===== DATA SUPPLIED
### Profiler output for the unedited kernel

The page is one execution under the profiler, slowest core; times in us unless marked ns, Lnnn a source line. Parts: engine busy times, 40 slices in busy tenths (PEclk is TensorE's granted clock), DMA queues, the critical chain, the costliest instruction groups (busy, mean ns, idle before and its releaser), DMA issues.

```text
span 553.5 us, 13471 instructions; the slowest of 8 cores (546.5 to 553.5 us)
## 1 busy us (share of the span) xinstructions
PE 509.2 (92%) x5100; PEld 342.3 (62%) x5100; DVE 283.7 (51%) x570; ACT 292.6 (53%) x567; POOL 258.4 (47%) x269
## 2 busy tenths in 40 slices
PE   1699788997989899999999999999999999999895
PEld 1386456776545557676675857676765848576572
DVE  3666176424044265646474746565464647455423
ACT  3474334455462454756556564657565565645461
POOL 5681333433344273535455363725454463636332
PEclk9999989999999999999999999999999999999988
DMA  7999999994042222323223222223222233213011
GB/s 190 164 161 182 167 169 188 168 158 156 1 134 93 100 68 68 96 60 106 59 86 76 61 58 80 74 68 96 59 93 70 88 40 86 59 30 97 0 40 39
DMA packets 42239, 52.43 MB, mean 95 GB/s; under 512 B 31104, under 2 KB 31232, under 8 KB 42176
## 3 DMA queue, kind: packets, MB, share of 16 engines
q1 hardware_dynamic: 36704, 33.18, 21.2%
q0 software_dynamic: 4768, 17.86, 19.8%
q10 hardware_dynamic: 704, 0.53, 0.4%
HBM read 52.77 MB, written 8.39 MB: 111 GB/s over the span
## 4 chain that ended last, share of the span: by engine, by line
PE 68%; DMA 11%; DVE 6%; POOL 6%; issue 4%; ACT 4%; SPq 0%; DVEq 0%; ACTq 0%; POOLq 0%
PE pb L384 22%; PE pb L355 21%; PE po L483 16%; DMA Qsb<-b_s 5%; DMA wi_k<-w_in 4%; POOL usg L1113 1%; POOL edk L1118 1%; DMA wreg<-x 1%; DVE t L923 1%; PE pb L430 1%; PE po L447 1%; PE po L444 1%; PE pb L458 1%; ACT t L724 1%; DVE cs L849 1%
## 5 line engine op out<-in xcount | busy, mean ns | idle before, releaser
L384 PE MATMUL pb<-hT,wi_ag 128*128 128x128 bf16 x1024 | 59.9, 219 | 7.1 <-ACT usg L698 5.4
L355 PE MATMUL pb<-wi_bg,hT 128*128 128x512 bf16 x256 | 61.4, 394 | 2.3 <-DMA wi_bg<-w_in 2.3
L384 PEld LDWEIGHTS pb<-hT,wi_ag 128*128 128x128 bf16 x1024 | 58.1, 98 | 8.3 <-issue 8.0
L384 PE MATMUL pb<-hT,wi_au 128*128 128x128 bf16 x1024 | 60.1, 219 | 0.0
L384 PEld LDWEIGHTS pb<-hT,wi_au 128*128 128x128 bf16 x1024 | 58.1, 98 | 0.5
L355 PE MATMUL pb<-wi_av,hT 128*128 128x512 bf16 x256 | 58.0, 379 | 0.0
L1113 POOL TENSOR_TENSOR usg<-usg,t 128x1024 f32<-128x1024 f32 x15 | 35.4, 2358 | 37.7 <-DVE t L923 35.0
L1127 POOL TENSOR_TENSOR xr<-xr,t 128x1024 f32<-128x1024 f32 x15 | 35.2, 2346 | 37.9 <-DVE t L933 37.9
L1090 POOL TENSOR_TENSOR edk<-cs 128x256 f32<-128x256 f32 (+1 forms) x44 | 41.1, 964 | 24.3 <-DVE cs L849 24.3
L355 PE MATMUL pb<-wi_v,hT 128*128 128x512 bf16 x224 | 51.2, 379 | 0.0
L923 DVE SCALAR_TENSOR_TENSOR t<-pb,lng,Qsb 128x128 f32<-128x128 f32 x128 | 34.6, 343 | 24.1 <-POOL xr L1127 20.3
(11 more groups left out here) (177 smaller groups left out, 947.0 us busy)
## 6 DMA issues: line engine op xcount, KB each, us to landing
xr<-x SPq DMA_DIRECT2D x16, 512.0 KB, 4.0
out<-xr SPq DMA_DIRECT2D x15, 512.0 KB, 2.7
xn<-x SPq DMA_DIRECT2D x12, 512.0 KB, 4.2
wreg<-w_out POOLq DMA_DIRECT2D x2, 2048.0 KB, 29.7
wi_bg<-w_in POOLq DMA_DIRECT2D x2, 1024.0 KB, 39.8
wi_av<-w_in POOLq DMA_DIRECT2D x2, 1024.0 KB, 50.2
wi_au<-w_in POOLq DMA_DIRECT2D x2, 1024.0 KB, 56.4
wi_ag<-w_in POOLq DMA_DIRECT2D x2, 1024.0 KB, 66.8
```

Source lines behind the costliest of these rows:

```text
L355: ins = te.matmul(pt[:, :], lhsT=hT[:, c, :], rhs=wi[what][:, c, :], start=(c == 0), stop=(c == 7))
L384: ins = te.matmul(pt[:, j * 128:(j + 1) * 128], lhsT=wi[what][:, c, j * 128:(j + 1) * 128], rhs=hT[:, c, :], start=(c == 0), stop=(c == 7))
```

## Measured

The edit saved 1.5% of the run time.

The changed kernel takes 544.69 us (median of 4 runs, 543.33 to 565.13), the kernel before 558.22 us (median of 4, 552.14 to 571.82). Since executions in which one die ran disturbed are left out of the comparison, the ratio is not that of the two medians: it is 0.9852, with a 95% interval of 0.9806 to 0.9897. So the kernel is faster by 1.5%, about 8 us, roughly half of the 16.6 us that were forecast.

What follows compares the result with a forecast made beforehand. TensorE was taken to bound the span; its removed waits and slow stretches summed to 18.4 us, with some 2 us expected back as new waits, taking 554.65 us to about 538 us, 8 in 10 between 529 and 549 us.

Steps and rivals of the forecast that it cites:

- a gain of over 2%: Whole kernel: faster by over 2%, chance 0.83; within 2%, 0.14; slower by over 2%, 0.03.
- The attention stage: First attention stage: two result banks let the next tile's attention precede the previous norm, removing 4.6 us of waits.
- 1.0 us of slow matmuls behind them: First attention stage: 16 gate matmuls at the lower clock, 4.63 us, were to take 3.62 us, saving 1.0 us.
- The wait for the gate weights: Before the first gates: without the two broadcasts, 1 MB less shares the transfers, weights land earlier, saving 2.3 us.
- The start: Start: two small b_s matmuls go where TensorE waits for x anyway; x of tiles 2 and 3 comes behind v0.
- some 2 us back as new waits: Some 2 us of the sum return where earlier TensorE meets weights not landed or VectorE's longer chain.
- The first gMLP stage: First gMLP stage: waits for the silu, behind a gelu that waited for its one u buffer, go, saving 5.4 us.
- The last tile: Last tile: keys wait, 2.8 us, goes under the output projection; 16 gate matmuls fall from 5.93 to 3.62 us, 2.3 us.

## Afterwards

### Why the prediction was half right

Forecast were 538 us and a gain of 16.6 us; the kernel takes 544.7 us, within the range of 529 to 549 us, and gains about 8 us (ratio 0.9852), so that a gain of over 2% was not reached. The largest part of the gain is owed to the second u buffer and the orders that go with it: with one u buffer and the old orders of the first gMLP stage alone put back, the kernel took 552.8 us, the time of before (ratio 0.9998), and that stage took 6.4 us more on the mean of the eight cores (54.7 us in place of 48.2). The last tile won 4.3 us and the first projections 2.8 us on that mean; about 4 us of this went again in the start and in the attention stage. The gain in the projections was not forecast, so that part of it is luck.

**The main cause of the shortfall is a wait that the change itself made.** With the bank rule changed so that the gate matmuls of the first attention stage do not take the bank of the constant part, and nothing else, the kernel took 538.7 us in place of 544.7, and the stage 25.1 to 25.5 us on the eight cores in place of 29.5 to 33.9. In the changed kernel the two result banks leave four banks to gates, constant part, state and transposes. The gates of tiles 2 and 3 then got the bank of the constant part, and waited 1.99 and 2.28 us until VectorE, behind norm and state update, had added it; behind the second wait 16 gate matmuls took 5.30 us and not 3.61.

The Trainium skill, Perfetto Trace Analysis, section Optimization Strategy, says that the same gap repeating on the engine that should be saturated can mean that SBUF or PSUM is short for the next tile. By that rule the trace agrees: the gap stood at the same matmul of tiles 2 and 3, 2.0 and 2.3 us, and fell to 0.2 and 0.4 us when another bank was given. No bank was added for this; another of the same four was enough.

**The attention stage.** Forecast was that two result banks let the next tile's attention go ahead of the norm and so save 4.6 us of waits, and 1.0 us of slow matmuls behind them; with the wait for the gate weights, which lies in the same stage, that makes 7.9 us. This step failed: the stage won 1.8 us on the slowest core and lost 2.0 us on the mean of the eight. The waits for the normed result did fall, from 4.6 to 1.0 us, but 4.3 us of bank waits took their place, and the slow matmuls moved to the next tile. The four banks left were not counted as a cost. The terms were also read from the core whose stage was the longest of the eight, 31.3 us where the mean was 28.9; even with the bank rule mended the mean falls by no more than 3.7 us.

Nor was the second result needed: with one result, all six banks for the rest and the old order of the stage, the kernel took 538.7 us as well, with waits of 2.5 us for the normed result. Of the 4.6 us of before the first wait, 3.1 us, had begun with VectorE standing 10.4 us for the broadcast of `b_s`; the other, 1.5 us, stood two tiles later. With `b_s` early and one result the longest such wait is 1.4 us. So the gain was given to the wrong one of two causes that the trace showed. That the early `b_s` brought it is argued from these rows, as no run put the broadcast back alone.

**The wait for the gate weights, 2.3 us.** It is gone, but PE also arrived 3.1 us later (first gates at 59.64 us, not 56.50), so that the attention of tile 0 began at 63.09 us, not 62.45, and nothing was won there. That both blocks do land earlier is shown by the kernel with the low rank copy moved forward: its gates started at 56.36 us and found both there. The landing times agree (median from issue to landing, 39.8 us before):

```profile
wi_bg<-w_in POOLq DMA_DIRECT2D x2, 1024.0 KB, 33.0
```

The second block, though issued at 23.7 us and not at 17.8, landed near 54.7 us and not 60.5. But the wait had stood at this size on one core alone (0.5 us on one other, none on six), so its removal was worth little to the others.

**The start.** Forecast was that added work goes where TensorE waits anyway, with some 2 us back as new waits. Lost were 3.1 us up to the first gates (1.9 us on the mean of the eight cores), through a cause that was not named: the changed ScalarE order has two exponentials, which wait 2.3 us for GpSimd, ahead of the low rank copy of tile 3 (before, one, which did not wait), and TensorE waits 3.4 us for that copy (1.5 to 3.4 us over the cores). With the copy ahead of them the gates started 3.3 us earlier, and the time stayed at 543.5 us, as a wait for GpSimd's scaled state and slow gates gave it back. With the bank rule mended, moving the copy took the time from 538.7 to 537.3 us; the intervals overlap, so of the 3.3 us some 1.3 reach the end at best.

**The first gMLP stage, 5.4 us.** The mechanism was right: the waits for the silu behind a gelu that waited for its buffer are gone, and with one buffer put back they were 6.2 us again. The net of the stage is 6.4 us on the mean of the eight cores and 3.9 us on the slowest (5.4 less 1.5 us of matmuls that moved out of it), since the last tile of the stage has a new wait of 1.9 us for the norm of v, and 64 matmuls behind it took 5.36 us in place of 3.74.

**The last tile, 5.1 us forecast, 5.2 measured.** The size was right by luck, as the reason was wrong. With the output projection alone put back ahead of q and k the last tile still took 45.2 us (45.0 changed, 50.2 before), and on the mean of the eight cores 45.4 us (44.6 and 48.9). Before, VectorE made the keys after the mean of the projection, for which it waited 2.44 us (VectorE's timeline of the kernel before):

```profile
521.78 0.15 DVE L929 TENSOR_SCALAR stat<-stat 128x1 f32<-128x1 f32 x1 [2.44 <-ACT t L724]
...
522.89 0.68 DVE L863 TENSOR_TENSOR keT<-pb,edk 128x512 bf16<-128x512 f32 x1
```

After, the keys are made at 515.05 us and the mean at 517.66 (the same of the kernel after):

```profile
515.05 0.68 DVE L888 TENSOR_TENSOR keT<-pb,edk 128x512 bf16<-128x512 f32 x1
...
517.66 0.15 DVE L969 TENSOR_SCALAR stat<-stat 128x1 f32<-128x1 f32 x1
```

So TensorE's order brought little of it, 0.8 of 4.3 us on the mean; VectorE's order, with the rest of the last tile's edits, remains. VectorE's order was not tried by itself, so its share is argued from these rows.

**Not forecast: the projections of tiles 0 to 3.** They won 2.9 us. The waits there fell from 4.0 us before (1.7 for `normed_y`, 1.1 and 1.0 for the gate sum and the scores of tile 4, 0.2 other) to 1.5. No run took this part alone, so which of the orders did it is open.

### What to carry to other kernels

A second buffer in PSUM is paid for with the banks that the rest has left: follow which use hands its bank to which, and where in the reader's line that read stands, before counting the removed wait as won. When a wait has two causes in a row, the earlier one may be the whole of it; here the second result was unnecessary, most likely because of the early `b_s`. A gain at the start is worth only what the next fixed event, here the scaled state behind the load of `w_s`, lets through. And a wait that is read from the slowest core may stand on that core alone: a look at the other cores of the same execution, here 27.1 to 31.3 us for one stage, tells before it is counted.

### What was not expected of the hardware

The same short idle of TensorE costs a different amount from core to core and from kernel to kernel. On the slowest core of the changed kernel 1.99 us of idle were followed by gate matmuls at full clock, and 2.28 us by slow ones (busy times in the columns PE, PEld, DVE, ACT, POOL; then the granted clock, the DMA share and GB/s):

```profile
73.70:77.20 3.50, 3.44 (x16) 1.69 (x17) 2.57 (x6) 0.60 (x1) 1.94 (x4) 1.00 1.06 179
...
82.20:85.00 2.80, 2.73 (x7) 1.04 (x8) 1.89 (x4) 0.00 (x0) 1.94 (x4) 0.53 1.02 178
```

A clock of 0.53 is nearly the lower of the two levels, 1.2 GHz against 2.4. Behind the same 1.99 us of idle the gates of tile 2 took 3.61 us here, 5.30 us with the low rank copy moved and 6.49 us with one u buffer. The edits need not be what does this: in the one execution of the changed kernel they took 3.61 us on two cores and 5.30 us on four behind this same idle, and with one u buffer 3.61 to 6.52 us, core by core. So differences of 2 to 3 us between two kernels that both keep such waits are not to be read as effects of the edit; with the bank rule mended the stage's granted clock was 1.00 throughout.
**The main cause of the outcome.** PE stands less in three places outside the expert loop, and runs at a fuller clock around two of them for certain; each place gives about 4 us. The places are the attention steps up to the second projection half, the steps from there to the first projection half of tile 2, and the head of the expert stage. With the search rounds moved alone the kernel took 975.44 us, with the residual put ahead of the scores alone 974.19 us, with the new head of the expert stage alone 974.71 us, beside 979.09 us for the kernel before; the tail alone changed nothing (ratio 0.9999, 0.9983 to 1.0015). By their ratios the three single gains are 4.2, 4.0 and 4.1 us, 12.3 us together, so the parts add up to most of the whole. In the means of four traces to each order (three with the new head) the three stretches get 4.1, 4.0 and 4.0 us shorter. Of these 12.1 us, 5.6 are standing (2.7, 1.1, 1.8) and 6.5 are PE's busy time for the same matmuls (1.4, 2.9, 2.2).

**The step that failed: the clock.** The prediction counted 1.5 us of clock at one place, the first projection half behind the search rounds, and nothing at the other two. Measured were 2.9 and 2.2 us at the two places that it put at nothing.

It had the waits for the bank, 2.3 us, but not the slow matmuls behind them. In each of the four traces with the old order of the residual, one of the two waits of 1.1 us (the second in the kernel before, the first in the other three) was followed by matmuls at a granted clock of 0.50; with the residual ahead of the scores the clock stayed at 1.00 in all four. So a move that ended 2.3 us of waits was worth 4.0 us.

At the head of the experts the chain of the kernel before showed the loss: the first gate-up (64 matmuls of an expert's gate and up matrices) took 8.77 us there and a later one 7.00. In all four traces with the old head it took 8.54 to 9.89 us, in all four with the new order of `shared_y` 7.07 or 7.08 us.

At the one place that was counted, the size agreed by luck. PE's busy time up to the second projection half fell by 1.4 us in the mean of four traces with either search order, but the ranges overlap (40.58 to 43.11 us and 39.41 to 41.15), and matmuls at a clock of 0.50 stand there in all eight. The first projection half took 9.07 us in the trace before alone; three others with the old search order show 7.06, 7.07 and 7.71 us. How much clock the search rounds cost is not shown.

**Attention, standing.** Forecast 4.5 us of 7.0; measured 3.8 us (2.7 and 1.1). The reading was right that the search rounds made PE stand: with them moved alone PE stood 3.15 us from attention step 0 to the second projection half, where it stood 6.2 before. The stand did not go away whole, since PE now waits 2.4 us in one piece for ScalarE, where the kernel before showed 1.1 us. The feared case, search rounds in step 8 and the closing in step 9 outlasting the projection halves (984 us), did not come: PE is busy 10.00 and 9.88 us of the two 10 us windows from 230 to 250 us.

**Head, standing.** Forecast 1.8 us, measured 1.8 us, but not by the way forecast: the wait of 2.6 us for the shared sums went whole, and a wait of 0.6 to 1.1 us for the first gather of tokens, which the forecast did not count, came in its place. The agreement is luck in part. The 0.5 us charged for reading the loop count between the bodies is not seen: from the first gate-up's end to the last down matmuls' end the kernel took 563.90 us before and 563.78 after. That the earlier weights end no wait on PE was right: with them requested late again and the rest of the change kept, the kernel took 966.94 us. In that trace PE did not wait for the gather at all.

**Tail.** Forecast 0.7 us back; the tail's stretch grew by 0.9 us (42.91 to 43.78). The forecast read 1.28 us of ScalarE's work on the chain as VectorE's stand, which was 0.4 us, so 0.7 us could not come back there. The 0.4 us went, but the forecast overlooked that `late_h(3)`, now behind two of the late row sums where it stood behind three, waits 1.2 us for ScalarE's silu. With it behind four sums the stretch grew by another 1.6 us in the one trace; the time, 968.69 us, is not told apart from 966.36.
==========
EXERCISE GOAL -
Extract every line above containing the word "costliest".

EXERCISE SOLUTION -
The page is one execution under the profiler, slowest core; times in us unless marked ns, Lnnn a source line. Parts: engine busy times, 40 slices in busy tenths (PEclk is TensorE's granted clock), DMA queues, the critical chain, the costliest instruction groups (busy, mean ns, idle before and its releaser), DMA issues.
Source lines behind the costliest of these rows:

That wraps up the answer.